Exercise prompt:
Whenever the string "holds" turns up in a line below, that line should be copied.

Input material:
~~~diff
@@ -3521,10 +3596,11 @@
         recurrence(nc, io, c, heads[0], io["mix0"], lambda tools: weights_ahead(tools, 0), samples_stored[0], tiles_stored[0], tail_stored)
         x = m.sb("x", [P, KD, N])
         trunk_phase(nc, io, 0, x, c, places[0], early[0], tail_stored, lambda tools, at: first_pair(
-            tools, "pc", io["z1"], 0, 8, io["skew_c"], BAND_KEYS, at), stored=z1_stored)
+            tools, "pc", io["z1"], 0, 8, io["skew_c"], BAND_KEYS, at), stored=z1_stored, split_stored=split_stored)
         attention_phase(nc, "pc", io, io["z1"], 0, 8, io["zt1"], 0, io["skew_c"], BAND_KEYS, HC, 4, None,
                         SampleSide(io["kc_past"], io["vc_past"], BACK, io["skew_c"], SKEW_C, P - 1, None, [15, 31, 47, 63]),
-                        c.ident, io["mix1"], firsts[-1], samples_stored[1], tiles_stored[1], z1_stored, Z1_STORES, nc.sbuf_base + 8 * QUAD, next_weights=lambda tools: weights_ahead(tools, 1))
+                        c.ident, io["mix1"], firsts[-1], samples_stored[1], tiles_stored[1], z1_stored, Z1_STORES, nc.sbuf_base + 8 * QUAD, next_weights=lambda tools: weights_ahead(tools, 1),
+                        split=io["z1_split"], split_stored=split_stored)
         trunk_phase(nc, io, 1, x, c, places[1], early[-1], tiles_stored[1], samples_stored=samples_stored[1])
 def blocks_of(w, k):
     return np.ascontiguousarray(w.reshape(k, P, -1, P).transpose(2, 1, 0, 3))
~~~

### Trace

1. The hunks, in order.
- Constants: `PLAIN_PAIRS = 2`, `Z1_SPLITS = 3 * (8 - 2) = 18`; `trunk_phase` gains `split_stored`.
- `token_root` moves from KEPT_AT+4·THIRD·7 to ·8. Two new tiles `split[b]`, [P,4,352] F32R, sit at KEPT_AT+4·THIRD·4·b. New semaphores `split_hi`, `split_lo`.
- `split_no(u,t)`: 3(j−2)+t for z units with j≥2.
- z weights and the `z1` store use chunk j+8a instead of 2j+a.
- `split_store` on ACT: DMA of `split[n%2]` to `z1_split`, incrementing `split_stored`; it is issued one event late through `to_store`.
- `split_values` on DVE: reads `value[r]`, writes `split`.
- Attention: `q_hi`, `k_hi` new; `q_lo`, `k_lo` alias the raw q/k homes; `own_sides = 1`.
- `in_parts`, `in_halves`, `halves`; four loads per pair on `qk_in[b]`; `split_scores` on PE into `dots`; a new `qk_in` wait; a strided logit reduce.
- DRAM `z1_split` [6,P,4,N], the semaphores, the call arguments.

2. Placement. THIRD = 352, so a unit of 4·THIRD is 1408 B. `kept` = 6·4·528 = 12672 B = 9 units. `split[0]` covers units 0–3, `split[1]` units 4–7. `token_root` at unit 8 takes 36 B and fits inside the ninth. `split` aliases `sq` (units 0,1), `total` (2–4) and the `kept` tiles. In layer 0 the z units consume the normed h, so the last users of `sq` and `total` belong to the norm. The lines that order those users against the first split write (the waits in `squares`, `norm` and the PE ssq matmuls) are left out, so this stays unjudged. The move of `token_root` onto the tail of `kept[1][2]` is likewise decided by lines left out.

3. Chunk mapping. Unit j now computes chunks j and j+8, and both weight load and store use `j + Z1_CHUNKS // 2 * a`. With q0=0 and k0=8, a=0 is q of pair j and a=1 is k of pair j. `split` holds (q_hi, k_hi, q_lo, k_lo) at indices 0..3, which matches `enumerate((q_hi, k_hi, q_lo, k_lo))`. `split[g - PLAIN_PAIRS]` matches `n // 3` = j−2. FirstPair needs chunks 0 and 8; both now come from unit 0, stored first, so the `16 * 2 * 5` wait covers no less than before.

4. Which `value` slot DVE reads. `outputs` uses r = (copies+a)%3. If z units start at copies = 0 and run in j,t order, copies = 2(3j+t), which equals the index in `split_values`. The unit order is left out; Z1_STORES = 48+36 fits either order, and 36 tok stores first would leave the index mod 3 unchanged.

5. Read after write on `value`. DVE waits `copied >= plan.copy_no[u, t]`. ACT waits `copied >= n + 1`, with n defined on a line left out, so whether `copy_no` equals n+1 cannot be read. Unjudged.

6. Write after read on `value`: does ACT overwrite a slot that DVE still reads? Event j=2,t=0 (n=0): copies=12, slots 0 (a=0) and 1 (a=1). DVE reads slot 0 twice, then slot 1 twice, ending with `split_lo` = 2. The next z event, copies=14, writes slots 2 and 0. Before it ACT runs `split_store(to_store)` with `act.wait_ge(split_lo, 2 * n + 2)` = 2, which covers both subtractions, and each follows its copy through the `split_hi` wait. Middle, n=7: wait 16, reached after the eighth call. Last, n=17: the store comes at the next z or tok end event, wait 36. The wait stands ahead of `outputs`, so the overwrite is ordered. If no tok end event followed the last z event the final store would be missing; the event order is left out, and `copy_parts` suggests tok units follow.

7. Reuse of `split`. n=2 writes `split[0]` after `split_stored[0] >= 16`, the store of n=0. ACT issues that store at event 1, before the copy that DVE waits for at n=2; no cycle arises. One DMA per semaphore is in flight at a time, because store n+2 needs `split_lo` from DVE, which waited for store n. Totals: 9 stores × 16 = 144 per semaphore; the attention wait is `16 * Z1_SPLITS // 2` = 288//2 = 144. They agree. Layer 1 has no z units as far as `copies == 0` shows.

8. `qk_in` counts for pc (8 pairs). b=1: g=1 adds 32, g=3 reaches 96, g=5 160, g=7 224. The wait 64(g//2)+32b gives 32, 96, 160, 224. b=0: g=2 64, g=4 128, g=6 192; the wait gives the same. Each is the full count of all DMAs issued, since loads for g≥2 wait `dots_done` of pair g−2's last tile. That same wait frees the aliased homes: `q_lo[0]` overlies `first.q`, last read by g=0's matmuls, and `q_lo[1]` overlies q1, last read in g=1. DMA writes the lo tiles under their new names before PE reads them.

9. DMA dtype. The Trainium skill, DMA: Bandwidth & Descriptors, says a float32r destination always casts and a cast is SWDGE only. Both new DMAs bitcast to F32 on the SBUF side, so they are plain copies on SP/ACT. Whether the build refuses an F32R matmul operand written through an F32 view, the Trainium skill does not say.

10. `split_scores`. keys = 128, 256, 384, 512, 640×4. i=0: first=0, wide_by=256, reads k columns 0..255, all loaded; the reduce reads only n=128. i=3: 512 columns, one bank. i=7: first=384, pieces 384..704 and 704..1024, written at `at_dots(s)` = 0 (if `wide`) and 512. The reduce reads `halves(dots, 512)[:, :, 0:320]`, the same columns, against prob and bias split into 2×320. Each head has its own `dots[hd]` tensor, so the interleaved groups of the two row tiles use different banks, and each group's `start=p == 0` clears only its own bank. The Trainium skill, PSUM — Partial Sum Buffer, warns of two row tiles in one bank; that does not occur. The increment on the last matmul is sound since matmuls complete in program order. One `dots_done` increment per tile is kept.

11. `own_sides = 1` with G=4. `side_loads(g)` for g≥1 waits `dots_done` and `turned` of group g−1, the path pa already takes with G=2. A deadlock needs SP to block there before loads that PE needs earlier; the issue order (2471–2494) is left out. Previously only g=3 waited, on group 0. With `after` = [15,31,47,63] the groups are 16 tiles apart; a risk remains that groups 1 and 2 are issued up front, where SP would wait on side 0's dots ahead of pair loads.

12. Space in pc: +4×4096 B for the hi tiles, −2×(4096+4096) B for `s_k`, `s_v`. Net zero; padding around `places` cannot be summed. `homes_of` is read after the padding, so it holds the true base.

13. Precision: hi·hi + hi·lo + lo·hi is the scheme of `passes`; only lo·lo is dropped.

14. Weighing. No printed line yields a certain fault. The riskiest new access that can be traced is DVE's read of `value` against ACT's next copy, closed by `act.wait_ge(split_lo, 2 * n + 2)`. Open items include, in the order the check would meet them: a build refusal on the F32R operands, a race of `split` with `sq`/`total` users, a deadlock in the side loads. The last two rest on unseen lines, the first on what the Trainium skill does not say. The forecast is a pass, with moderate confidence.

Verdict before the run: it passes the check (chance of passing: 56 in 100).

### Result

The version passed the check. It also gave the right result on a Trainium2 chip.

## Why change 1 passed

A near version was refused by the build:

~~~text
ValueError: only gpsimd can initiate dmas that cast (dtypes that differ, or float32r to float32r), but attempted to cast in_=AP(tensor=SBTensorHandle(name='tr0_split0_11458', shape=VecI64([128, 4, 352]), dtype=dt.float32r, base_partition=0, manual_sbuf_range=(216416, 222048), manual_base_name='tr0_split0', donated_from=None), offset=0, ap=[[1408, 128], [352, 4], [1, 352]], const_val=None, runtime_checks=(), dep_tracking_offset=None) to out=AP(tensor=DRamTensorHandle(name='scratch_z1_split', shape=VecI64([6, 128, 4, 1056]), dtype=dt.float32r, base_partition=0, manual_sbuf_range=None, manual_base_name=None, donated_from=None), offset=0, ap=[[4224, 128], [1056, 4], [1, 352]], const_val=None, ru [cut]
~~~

Result below:
3. Chunk mapping. Unit j now computes chunks j and j+8, and both weight load and store use `j + Z1_CHUNKS // 2 * a`. With q0=0 and k0=8, a=0 is q of pair j and a=1 is k of pair j. `split` holds (q_hi, k_hi, q_lo, k_lo) at indices 0..3, which matches `enumerate((q_hi, k_hi, q_lo, k_lo))`. `split[g - PLAIN_PAIRS]` matches `n // 3` = j−2. FirstPair needs chunks 0 and 8; both now come from unit 0, stored first, so the `16 * 2 * 5` wait covers no less than before.
12. Space in pc: +4×4096 B for the hi tiles, −2×(4096+4096) B for `s_k`, `s_v`. Net zero; padding around `places` cannot be summed. `homes_of` is read after the padding, so it holds the true base.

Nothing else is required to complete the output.